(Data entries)
[Start of Attachment]

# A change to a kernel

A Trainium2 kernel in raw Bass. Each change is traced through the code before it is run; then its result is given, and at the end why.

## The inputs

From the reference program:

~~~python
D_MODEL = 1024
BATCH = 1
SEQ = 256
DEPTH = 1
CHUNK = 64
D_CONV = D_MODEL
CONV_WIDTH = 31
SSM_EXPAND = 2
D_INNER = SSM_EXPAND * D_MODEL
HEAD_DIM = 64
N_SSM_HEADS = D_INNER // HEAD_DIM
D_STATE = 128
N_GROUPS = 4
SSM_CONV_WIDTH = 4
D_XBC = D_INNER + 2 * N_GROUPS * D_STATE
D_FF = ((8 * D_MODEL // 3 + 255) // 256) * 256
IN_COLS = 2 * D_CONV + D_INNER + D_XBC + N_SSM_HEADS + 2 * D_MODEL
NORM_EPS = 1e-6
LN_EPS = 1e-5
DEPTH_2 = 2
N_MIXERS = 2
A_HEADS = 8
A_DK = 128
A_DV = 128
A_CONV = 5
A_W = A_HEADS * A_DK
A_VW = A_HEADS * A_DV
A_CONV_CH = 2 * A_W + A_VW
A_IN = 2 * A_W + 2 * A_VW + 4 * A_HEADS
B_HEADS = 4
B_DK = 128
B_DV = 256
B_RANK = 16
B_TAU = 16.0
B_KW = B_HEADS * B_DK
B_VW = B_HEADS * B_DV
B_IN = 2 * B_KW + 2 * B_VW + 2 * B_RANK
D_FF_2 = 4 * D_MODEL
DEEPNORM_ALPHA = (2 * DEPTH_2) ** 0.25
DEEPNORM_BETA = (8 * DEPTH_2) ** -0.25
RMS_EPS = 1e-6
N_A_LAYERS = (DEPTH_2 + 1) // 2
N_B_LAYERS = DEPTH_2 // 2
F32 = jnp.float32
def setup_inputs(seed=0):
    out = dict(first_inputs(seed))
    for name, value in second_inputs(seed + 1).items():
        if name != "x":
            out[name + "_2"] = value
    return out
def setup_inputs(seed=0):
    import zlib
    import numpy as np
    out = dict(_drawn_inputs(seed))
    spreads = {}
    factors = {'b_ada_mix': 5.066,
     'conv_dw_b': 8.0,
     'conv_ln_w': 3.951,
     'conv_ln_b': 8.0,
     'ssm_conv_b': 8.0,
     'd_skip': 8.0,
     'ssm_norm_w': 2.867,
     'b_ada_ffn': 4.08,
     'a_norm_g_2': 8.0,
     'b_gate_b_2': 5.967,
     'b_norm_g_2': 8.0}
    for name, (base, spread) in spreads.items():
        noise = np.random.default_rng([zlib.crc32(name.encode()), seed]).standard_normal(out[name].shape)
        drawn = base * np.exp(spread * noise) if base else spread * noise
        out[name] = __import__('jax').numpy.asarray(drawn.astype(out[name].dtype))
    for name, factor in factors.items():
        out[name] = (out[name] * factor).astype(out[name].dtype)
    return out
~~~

[End of Attachment]

Please output every record exactly as it appears.

# A change to a kernel

A Trainium2 kernel in raw Bass. Each change is traced through the code before it is run; then its result is given, and at the end why.

## The inputs

From the reference program:

~~~python
D_MODEL = 1024
BATCH = 1
SEQ = 256
DEPTH = 1
CHUNK = 64
D_CONV = D_MODEL
CONV_WIDTH = 31
SSM_EXPAND = 2
D_INNER = SSM_EXPAND * D_MODEL
HEAD_DIM = 64
N_SSM_HEADS = D_INNER // HEAD_DIM
D_STATE = 128
N_GROUPS = 4
SSM_CONV_WIDTH = 4
D_XBC = D_INNER + 2 * N_GROUPS * D_STATE
D_FF = ((8 * D_MODEL // 3 + 255) // 256) * 256
IN_COLS = 2 * D_CONV + D_INNER + D_XBC + N_SSM_HEADS + 2 * D_MODEL
NORM_EPS = 1e-6
LN_EPS = 1e-5
DEPTH_2 = 2
N_MIXERS = 2
A_HEADS = 8
A_DK = 128
A_DV = 128
A_CONV = 5
A_W = A_HEADS * A_DK
A_VW = A_HEADS * A_DV
A_CONV_CH = 2 * A_W + A_VW
A_IN = 2 * A_W + 2 * A_VW + 4 * A_HEADS
B_HEADS = 4
B_DK = 128
B_DV = 256
B_RANK = 16
B_TAU = 16.0
B_KW = B_HEADS * B_DK
B_VW = B_HEADS * B_DV
B_IN = 2 * B_KW + 2 * B_VW + 2 * B_RANK
D_FF_2 = 4 * D_MODEL
DEEPNORM_ALPHA = (2 * DEPTH_2) ** 0.25
DEEPNORM_BETA = (8 * DEPTH_2) ** -0.25
RMS_EPS = 1e-6
N_A_LAYERS = (DEPTH_2 + 1) // 2
N_B_LAYERS = DEPTH_2 // 2
F32 = jnp.float32
def setup_inputs(seed=0):
    out = dict(first_inputs(seed))
    for name, value in second_inputs(seed + 1).items():
        if name != "x":
            out[name + "_2"] = value
    return out
def setup_inputs(seed=0):
    import zlib
    import numpy as np
    out = dict(_drawn_inputs(seed))
    spreads = {}
    factors = {'b_ada_mix': 5.066,
     'conv_dw_b': 8.0,
     'conv_ln_w': 3.951,
     'conv_ln_b': 8.0,
     'ssm_conv_b': 8.0,
     'd_skip': 8.0,
     'ssm_norm_w': 2.867,
     'b_ada_ffn': 4.08,
     'a_norm_g_2': 8.0,
     'b_gate_b_2': 5.967,
     'b_norm_g_2': 8.0}
    for name, (base, spread) in spreads.items():
        noise = np.random.default_rng([zlib.crc32(name.encode()), seed]).standard_normal(out[name].shape)
        drawn = base * np.exp(spread * noise) if base else spread * noise
        out[name] = __import__('jax').numpy.asarray(drawn.astype(out[name].dtype))
    for name, factor in factors.items():
        out[name] = (out[name] * factor).astype(out[name].dtype)
    return out
~~~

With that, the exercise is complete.